*DIRECTIONS FOR THIS TASK*.
Nothing is to be left out: repeat every entry exactly as given.

*SUPPLIED RECORDS*.
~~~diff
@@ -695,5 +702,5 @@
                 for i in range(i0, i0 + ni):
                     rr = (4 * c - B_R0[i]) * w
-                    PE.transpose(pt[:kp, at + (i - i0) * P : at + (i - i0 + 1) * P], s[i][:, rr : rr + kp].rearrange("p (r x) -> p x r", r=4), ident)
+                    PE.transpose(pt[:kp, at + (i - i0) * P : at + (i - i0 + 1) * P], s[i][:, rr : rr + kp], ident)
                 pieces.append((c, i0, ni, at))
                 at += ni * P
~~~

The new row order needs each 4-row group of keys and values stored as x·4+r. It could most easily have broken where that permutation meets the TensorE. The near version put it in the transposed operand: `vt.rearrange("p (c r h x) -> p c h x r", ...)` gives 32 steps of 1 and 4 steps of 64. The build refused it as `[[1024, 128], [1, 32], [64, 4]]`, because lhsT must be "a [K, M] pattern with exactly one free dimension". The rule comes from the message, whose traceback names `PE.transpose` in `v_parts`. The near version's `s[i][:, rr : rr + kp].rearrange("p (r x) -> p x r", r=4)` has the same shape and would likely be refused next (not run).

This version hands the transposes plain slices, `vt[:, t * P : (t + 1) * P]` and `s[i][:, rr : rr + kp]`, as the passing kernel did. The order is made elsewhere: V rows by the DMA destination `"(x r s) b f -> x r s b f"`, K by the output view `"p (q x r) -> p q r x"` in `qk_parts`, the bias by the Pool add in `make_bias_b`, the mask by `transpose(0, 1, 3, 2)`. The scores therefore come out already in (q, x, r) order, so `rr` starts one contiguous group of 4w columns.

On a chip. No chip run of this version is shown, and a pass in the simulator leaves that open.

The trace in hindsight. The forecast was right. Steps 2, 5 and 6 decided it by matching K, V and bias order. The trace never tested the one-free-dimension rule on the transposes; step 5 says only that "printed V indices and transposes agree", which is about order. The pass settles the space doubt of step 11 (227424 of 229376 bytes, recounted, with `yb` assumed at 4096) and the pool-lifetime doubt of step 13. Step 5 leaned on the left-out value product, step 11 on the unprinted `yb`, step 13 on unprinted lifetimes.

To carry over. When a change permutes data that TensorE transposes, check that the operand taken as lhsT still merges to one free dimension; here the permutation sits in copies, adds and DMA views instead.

*ANSWER TO THIS EXERCISE*.
~~~diff
@@ -695,5 +702,5 @@
                 for i in range(i0, i0 + ni):
                     rr = (4 * c - B_R0[i]) * w
-                    PE.transpose(pt[:kp, at + (i - i0) * P : at + (i - i0 + 1) * P], s[i][:, rr : rr + kp].rearrange("p (r x) -> p x r", r=4), ident)
+                    PE.transpose(pt[:kp, at + (i - i0) * P : at + (i - i0 + 1) * P], s[i][:, rr : rr + kp], ident)
                 pieces.append((c, i0, ni, at))
                 at += ni * P
~~~

The new row order needs each 4-row group of keys and values stored as x·4+r. It could most easily have broken where that permutation meets the TensorE. The near version put it in the transposed operand: `vt.rearrange("p (c r h x) -> p c h x r", ...)` gives 32 steps of 1 and 4 steps of 64. The build refused it as `[[1024, 128], [1, 32], [64, 4]]`, because lhsT must be "a [K, M] pattern with exactly one free dimension". The rule comes from the message, whose traceback names `PE.transpose` in `v_parts`. The near version's `s[i][:, rr : rr + kp].rearrange("p (r x) -> p x r", r=4)` has the same shape and would likely be refused next (not run).

This version hands the transposes plain slices, `vt[:, t * P : (t + 1) * P]` and `s[i][:, rr : rr + kp]`, as the passing kernel did. The order is made elsewhere: V rows by the DMA destination `"(x r s) b f -> x r s b f"`, K by the output view `"p (q x r) -> p q r x"` in `qk_parts`, the bias by the Pool add in `make_bias_b`, the mask by `transpose(0, 1, 3, 2)`. The scores therefore come out already in (q, x, r) order, so `rr` starts one contiguous group of 4w columns.

On a chip. No chip run of this version is shown, and a pass in the simulator leaves that open.

The trace in hindsight. The forecast was right. Steps 2, 5 and 6 decided it by matching K, V and bias order. The trace never tested the one-free-dimension rule on the transposes; step 5 says only that "printed V indices and transposes agree", which is about order. The pass settles the space doubt of step 11 (227424 of 229376 bytes, recounted, with `yb` assumed at 4096) and the pool-lifetime doubt of step 13. Step 5 leaned on the left-out value product, step 11 on the unprinted `yb`, step 13 on unprinted lifetimes.

To carry over. When a change permutes data that TensorE transposes, check that the operand taken as lhsT still merges to one free dimension; here the permutation sits in copies, adds and DMA views instead.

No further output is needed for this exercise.